### What needs to be done:
If a line in the listing below has the string "noise", copy it out.

### Input data:
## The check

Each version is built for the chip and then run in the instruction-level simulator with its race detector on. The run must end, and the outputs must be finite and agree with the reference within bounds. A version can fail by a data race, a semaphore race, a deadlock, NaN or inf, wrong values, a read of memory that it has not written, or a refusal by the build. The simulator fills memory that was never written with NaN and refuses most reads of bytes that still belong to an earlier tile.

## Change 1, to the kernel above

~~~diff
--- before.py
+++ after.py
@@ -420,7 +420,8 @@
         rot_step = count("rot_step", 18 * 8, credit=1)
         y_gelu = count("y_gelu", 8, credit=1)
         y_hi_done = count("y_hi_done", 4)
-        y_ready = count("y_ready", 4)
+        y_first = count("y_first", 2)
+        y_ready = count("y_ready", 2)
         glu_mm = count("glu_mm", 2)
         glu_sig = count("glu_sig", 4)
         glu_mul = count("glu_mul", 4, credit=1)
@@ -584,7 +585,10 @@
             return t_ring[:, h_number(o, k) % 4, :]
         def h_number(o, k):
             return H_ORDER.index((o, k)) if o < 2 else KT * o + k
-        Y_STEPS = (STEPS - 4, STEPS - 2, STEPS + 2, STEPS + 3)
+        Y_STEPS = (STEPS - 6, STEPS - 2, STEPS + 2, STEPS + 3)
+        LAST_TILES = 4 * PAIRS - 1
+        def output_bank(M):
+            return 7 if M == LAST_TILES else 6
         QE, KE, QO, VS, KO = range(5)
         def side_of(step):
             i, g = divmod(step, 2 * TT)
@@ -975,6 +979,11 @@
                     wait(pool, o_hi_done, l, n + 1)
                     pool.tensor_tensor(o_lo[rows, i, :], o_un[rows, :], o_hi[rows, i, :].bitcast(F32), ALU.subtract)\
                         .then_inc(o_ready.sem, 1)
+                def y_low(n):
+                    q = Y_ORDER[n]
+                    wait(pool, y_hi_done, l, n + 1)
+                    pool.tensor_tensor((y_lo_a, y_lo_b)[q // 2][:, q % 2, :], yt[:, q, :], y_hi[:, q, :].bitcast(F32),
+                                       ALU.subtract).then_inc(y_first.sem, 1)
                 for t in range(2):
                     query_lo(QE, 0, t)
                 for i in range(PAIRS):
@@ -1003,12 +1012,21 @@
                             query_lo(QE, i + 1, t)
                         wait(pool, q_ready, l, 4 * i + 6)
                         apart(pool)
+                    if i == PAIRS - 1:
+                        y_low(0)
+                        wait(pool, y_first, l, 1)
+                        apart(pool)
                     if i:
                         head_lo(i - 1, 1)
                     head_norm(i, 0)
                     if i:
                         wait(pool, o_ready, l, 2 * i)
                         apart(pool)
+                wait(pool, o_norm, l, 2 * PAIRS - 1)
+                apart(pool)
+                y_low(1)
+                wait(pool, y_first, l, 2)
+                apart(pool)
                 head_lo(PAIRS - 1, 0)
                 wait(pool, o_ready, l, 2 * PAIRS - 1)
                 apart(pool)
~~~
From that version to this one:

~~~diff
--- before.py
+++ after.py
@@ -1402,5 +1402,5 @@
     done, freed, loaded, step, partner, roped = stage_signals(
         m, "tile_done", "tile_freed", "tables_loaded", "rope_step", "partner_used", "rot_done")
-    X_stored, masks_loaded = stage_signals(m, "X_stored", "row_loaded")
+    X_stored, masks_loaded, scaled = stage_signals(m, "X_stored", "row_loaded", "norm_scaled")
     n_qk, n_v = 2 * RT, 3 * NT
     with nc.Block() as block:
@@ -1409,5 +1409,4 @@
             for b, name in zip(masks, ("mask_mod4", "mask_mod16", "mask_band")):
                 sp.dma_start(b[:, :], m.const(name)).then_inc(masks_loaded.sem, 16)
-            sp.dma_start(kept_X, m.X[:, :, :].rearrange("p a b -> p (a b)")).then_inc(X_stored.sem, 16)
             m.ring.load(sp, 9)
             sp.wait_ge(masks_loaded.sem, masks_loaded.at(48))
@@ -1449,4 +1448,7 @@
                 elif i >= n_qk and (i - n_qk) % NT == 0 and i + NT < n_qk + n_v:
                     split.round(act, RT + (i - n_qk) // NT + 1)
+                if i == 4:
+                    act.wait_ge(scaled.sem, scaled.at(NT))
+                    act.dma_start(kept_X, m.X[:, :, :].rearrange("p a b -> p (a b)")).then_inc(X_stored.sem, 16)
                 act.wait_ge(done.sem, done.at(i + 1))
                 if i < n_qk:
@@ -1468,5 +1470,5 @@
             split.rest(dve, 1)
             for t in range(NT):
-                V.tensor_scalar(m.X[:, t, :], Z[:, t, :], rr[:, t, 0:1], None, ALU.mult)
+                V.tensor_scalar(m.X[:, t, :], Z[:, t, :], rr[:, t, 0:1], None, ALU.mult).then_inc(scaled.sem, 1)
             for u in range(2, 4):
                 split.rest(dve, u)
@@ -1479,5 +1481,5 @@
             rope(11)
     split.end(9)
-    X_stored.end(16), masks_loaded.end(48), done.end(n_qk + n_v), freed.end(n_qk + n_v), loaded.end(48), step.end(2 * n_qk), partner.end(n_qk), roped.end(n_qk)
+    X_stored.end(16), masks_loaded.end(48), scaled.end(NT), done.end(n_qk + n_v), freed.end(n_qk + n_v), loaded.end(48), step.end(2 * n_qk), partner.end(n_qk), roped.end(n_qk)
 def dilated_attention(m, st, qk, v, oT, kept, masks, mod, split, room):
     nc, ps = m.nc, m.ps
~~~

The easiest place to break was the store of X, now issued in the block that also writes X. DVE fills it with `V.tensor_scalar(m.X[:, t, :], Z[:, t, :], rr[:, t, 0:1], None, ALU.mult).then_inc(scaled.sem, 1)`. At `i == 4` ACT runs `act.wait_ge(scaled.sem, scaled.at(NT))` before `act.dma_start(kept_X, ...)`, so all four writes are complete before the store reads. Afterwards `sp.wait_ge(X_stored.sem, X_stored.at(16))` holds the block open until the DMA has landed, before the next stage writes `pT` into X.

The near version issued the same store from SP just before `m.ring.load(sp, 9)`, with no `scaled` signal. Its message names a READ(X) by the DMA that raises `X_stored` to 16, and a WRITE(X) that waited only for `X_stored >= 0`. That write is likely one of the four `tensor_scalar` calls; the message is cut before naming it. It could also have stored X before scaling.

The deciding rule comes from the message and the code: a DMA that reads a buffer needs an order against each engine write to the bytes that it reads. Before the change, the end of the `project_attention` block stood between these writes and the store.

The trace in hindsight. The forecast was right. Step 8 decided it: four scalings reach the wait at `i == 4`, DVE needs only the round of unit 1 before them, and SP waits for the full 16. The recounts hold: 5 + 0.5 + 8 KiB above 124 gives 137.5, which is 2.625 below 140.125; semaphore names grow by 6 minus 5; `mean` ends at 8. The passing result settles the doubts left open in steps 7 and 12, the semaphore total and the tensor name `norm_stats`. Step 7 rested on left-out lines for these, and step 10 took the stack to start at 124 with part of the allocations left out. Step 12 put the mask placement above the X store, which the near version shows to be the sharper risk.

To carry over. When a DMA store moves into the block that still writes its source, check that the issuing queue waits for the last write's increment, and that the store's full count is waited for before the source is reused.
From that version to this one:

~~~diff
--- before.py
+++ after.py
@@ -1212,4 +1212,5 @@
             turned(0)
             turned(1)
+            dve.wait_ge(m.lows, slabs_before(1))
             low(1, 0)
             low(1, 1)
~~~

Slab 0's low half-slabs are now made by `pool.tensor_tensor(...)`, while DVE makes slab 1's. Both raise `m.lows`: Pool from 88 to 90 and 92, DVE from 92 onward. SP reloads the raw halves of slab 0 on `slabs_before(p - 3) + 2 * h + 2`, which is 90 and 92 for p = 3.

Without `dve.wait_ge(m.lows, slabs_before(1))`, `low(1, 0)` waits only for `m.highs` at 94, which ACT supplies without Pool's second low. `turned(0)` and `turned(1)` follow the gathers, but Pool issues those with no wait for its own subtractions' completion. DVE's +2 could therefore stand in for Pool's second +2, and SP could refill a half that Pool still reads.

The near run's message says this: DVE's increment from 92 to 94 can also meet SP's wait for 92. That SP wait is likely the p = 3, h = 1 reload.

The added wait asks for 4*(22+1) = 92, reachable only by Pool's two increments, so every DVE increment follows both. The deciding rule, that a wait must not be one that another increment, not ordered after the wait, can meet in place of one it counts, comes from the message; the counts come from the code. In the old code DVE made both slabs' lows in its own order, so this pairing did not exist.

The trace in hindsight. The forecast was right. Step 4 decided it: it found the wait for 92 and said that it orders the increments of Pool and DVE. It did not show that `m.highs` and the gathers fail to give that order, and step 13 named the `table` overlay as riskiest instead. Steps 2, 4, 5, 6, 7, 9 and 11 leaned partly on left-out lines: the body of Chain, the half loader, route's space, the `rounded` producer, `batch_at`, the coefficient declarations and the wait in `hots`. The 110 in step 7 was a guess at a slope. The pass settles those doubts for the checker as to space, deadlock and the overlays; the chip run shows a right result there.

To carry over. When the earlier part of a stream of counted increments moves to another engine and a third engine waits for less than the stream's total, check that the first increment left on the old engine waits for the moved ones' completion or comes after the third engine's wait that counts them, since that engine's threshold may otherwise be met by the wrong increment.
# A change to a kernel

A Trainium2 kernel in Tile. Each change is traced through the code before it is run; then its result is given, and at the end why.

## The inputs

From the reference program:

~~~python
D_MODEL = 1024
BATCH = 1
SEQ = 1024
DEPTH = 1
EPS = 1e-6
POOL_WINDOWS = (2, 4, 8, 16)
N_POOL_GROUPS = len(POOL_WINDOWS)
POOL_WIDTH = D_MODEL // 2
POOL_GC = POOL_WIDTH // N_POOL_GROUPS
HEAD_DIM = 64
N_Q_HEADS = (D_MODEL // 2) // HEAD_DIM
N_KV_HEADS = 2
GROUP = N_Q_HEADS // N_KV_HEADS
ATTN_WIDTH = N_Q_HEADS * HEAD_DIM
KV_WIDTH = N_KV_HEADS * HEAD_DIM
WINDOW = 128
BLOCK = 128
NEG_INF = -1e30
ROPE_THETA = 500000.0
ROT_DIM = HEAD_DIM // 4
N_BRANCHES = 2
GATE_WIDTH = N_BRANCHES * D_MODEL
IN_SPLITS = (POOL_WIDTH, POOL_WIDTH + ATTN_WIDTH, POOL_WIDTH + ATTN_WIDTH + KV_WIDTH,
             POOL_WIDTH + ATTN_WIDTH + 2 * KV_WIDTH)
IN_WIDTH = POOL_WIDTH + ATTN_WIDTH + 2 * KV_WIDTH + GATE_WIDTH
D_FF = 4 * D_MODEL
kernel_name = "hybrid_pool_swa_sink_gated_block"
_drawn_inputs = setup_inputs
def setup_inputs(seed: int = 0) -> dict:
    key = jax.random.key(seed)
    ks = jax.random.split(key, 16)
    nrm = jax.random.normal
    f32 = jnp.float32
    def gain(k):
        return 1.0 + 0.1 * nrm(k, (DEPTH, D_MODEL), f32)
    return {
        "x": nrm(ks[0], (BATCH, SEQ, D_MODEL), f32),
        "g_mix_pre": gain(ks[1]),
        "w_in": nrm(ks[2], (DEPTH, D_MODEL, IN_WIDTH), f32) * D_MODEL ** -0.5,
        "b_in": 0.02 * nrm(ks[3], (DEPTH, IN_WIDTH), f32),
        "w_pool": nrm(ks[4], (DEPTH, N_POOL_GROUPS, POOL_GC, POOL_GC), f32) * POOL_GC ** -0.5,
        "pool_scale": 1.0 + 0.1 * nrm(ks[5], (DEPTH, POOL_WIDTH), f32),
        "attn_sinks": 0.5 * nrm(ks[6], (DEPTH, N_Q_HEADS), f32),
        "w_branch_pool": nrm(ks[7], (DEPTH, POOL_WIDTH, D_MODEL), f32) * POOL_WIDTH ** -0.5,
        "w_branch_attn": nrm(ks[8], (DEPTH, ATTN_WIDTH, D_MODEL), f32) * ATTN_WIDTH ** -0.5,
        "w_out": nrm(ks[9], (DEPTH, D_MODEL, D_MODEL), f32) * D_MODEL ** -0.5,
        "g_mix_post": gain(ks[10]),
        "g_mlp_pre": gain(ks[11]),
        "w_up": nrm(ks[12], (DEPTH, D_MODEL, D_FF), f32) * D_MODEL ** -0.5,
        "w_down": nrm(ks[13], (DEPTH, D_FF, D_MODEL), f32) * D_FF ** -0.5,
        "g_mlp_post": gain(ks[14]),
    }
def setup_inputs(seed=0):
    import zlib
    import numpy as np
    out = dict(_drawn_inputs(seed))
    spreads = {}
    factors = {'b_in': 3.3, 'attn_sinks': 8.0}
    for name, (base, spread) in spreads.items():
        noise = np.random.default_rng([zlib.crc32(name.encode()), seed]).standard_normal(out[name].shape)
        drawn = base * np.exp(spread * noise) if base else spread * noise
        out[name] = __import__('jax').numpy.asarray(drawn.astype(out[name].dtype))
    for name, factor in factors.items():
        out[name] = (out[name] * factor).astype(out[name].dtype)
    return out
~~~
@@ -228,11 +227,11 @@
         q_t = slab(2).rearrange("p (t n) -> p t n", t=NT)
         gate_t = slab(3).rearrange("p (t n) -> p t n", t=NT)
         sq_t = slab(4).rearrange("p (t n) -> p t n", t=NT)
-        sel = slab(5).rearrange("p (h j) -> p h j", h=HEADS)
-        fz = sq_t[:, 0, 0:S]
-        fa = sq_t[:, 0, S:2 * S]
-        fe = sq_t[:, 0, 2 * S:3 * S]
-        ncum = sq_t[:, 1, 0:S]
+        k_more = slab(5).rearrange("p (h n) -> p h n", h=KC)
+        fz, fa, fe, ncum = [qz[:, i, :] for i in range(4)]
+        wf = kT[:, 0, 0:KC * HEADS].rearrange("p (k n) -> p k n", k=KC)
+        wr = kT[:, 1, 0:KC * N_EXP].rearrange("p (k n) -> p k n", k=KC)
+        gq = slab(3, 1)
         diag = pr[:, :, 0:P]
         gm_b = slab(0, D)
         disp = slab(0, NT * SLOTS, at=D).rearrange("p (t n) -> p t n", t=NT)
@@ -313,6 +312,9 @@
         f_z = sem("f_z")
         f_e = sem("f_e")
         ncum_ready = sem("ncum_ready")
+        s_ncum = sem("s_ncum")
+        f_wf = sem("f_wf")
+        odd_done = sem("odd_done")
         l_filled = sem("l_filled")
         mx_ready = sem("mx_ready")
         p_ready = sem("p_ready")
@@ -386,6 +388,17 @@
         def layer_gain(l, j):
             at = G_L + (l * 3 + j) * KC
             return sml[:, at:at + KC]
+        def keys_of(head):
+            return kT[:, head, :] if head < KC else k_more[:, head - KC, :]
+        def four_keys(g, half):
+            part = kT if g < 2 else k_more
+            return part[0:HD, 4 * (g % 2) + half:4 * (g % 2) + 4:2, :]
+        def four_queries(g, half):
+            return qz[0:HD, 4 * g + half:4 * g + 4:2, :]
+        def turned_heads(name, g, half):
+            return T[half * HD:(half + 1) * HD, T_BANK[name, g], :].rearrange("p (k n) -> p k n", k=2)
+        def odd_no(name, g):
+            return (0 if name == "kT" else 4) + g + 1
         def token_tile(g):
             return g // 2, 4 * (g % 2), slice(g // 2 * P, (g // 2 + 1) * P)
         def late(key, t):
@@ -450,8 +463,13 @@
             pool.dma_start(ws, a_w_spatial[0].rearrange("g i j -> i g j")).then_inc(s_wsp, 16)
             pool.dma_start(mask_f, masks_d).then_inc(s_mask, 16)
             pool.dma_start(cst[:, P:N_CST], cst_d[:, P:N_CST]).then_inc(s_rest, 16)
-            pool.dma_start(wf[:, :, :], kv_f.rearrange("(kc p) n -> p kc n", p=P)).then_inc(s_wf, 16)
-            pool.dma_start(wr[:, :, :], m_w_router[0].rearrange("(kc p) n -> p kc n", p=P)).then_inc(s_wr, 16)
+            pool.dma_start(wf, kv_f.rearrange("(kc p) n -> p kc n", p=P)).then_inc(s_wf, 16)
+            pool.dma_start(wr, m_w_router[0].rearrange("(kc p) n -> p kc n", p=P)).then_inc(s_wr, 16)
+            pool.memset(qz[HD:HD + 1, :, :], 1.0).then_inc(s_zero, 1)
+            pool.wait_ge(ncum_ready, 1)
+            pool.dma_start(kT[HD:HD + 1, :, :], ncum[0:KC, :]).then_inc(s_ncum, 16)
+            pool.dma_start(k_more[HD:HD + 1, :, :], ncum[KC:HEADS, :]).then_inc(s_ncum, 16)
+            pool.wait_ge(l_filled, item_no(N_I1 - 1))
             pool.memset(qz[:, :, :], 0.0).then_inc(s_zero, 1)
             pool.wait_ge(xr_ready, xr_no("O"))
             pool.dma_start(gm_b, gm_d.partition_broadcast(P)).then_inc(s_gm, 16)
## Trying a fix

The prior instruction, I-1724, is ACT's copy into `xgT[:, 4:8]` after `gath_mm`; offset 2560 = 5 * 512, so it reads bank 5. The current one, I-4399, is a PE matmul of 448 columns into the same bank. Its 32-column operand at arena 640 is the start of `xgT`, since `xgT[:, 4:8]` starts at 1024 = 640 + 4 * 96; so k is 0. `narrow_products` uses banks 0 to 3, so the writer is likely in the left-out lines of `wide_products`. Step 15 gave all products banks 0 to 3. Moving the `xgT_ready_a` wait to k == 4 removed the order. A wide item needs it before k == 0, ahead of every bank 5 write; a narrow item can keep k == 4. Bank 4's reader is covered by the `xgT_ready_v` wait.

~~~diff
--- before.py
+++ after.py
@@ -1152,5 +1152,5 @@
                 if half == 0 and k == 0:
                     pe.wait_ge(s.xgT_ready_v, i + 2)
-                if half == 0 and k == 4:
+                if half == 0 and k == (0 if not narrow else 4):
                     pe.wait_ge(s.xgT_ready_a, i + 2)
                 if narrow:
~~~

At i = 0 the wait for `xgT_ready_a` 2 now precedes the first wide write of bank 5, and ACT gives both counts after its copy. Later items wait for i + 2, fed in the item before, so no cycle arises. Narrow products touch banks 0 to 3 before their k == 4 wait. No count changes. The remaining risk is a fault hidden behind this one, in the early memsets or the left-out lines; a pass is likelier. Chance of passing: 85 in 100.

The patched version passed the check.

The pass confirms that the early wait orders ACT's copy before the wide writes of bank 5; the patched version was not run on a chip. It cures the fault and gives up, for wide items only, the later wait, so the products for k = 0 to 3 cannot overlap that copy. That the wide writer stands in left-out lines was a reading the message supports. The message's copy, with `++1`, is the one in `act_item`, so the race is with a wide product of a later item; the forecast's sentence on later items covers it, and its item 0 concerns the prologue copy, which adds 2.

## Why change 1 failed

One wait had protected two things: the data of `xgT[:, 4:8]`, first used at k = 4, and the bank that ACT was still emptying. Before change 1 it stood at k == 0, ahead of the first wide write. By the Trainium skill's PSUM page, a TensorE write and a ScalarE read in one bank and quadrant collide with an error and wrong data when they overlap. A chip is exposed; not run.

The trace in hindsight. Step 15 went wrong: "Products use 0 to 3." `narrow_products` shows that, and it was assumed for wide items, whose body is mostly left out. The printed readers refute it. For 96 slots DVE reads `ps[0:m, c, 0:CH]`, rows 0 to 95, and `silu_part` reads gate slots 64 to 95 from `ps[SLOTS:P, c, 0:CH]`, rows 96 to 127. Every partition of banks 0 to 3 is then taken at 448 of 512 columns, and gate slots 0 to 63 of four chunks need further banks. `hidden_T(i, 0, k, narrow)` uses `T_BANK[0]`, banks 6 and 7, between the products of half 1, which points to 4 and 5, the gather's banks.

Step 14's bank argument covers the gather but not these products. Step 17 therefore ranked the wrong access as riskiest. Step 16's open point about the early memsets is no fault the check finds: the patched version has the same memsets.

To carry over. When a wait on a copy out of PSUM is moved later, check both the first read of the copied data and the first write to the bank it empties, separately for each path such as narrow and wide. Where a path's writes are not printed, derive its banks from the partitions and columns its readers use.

### Answer:
        noise = np.random.default_rng([zlib.crc32(name.encode()), seed]).standard_normal(out[name].shape)
        drawn = base * np.exp(spread * noise) if base else spread * noise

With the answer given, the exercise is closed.